▸ Recorded data:

BEGIN

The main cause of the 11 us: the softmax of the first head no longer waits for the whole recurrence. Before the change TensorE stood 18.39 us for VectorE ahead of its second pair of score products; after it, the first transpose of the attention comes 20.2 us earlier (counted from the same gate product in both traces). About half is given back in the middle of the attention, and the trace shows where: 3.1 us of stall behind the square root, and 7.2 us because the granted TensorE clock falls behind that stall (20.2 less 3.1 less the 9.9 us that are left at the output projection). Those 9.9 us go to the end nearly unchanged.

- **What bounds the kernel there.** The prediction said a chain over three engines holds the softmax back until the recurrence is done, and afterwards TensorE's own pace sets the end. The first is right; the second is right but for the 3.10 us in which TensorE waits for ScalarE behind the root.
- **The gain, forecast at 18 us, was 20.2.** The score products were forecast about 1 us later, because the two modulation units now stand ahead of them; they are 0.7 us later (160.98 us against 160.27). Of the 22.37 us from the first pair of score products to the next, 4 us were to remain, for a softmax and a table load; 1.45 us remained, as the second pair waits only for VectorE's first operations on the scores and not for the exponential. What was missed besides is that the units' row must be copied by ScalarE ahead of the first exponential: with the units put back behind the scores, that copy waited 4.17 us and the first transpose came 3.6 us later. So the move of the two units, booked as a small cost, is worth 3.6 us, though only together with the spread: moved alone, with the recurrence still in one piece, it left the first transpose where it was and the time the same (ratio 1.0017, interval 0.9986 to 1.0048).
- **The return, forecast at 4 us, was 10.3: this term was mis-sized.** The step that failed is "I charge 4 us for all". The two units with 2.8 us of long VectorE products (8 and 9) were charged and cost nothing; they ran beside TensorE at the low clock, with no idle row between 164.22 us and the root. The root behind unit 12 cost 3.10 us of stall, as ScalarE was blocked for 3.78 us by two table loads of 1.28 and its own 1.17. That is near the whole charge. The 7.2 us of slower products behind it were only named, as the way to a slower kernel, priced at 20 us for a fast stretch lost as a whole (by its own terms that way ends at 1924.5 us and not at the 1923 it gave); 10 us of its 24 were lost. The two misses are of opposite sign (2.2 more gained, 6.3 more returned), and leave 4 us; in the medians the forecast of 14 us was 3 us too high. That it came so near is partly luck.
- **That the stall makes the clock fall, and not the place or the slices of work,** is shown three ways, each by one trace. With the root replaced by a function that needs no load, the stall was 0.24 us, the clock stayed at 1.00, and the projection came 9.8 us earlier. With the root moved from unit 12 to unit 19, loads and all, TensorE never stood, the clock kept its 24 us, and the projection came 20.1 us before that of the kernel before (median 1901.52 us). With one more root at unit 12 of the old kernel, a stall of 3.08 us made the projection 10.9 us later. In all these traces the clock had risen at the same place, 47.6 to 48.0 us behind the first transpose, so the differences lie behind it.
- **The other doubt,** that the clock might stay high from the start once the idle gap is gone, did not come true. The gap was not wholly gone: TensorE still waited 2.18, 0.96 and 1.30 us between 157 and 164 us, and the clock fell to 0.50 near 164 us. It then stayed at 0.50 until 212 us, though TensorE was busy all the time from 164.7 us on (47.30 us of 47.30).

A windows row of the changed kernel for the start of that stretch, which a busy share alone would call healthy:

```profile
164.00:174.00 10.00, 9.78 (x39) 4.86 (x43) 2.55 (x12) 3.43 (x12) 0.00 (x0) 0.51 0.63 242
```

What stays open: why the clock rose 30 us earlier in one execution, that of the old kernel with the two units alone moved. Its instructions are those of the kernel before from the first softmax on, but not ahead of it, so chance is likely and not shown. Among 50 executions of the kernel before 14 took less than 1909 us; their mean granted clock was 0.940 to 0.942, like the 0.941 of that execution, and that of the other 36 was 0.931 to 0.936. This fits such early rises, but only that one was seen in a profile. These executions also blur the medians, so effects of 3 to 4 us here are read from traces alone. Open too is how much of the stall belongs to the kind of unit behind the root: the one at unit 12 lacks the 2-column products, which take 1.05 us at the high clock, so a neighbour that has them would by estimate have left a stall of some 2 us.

END

▸ What you should do: Which lines in the records above contain the word "start"? Copy each one.

▸ Task answer:
- **The other doubt,** that the clock might stay high from the start once the idle gap is gone, did not come true. The gap was not wholly gone: TensorE still waited 2.18, 0.96 and 1.30 us between 157 and 164 us, and the clock fell to 0.50 near 164 us. It then stayed at 0.50 until 212 us, though TensorE was busy all the time from 164.7 us on (47.30 us of 47.30).
A windows row of the changed kernel for the start of that stretch, which a busy share alone would call healthy:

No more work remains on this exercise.